* [Work task] Beginning with the line that contains "13. Weighing. Every", transcribe every line down to the end of the entries, exactly, and no other lines.

====

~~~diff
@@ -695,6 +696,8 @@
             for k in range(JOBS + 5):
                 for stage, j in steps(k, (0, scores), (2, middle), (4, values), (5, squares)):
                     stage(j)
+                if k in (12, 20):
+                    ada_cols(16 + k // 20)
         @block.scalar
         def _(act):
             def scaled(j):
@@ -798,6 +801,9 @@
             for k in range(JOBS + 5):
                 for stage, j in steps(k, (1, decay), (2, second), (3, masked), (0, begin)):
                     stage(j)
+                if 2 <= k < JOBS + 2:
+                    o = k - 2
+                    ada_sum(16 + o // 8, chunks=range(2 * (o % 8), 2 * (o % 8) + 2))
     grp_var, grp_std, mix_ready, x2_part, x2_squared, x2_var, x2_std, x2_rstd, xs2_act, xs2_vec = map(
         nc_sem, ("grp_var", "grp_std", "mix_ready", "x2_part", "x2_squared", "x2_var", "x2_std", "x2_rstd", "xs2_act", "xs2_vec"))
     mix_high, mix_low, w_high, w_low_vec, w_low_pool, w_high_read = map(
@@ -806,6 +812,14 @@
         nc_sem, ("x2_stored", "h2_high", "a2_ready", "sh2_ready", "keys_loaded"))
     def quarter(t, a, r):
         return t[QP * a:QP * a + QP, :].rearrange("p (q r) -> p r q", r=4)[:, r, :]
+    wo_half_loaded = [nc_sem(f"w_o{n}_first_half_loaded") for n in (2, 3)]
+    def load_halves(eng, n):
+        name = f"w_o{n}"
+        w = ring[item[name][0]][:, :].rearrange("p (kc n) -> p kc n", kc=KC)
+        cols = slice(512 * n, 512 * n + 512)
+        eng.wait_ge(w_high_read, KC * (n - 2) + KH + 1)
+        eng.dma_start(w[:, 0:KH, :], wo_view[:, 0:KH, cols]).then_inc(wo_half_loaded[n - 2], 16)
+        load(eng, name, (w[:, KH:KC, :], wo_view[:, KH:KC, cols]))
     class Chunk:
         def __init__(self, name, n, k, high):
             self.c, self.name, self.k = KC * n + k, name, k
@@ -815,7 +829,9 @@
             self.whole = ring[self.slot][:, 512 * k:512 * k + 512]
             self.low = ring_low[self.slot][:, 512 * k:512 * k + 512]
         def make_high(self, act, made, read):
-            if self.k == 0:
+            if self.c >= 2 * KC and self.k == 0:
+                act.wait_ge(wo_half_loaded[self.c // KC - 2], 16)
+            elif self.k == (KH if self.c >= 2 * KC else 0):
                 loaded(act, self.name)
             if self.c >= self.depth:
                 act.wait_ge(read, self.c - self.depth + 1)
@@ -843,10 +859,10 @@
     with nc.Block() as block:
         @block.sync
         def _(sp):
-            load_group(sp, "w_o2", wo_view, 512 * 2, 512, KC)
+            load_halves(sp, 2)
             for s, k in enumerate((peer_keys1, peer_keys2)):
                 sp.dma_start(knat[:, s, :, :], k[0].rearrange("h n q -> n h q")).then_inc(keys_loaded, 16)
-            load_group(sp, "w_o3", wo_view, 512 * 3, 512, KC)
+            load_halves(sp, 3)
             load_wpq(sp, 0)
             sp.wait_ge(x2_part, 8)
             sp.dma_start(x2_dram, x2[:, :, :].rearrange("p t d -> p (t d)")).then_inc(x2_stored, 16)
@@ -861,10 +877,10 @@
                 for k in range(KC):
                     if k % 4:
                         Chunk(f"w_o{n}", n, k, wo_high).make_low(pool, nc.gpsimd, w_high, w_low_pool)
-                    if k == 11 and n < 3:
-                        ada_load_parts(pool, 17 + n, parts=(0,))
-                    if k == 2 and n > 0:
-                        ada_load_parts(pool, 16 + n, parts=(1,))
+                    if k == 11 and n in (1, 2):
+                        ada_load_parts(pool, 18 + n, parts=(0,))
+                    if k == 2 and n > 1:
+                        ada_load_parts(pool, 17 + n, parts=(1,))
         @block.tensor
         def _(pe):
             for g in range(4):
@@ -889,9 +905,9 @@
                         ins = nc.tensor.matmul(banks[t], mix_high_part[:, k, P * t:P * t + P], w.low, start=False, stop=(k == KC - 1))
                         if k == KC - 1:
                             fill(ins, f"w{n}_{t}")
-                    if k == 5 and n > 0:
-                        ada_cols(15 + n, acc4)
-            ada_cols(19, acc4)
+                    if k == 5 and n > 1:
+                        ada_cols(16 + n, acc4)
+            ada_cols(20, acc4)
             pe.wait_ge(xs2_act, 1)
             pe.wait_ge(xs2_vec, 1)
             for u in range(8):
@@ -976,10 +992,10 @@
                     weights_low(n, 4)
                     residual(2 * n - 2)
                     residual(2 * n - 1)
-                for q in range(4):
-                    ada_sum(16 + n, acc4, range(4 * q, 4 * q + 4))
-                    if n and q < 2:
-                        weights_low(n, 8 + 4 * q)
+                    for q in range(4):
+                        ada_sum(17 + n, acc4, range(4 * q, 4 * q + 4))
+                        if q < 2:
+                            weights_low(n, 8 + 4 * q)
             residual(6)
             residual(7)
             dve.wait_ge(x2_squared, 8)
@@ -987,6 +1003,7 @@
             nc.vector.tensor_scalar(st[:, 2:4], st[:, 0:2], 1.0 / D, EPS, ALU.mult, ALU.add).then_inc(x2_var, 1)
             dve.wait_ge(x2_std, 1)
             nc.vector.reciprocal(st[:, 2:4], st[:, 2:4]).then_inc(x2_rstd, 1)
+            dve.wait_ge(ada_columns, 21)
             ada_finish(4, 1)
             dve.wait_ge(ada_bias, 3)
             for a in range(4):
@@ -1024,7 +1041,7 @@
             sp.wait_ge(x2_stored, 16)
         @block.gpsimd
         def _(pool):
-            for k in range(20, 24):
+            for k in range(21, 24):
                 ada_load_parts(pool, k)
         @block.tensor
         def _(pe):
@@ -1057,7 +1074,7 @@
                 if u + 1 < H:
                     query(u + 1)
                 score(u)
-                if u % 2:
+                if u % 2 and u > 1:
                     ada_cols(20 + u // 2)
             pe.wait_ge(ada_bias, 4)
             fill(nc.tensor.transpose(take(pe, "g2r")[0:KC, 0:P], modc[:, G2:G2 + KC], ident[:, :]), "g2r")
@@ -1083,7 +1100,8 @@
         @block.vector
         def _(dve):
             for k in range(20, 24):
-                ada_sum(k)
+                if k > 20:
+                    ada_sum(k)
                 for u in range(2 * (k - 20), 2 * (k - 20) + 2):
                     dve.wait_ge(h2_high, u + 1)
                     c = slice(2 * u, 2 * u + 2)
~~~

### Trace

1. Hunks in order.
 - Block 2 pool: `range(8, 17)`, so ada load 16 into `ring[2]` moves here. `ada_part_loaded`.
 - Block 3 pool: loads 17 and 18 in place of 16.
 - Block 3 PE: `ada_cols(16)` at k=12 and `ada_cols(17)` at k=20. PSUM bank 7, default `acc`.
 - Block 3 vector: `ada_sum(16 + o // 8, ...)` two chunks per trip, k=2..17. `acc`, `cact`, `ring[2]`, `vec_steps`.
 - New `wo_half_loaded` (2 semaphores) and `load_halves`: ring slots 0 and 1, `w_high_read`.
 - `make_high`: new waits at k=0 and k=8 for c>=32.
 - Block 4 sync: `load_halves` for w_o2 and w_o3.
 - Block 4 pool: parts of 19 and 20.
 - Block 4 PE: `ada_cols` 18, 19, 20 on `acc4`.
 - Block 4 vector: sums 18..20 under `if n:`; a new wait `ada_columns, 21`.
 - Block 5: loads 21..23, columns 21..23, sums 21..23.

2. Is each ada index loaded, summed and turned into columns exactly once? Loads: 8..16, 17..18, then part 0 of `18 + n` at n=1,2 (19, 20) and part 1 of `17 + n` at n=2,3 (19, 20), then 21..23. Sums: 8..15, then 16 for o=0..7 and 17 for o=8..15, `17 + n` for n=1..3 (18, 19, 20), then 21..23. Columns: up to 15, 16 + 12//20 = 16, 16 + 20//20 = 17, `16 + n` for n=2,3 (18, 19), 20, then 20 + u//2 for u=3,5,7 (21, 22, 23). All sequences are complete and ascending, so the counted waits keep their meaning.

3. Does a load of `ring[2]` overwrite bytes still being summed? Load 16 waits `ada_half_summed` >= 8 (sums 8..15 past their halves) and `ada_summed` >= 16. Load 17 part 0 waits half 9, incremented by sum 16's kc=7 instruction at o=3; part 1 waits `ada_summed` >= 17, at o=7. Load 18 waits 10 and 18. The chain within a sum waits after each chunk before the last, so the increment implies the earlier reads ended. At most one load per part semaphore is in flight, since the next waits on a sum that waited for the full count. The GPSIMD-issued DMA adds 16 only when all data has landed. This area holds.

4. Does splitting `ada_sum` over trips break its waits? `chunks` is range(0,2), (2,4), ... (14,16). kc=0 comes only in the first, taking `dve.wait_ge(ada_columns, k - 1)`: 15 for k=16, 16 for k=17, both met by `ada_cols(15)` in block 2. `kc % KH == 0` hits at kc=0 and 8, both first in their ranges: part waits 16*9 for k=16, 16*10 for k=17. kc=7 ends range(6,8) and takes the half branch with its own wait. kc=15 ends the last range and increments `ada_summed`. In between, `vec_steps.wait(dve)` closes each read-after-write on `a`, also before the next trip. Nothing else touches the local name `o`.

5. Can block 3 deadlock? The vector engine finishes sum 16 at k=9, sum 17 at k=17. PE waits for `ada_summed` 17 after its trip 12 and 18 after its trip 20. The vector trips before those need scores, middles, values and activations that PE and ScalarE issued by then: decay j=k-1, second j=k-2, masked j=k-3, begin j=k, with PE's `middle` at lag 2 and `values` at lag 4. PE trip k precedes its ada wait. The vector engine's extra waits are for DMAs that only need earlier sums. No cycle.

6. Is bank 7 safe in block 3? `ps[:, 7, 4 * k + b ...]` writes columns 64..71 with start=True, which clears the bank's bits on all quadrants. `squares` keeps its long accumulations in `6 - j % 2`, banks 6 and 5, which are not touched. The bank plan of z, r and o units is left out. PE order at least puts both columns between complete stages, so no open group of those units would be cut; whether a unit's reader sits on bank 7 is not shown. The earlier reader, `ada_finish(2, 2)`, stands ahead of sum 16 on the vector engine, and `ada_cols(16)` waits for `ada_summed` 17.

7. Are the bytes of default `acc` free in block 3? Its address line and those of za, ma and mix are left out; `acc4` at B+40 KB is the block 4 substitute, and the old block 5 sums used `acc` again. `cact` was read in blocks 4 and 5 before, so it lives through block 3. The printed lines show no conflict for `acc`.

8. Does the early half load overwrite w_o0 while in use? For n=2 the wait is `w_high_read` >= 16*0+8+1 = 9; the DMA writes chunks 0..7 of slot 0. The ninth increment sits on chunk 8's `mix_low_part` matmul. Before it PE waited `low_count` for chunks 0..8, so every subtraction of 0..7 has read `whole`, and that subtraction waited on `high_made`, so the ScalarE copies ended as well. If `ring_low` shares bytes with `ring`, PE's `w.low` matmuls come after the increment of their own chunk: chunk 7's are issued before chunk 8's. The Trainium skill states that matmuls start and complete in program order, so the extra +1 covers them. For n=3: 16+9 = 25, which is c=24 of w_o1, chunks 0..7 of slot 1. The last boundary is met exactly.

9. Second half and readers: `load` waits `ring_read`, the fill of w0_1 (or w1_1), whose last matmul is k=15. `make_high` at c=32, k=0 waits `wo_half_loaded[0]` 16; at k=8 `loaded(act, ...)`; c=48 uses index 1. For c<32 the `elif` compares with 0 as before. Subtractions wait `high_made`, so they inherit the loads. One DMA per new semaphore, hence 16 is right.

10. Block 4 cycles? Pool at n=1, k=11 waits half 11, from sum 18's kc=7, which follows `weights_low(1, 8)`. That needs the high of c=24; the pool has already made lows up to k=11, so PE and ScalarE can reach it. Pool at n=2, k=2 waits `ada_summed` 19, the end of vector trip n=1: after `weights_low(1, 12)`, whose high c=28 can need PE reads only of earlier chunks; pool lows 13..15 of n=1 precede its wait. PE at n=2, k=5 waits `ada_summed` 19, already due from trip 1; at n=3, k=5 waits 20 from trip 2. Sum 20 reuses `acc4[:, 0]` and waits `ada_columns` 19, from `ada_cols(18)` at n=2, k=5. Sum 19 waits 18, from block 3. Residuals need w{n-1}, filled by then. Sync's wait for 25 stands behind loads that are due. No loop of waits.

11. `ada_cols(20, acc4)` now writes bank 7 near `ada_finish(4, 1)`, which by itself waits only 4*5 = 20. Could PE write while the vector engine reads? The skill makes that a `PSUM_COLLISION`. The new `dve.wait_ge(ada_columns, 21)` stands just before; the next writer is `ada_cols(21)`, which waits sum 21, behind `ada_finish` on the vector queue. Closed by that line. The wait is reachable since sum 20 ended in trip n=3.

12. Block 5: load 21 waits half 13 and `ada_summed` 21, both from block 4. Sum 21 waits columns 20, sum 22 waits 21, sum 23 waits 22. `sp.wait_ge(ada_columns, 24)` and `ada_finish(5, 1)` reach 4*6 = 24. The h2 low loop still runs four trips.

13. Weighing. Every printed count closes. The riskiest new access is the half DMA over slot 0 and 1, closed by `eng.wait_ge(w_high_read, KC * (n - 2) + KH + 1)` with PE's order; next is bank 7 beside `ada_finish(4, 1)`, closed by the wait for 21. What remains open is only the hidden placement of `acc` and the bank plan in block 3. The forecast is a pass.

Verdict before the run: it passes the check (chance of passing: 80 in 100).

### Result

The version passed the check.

====

* [Task response]
13. Weighing. Every printed count closes. The riskiest new access is the half DMA over slot 0 and 1, closed by `eng.wait_ge(w_high_read, KC * (n - 2) + KH + 1)` with PE's order; next is bank 7 beside `ada_finish(4, 1)`, closed by the wait for 21. What remains open is only the hidden placement of `acc` and the bank plan in block 3. The forecast is a pass.

Verdict before the run: it passes the check (chance of passing: 80 in 100).

### Result

The version passed the check.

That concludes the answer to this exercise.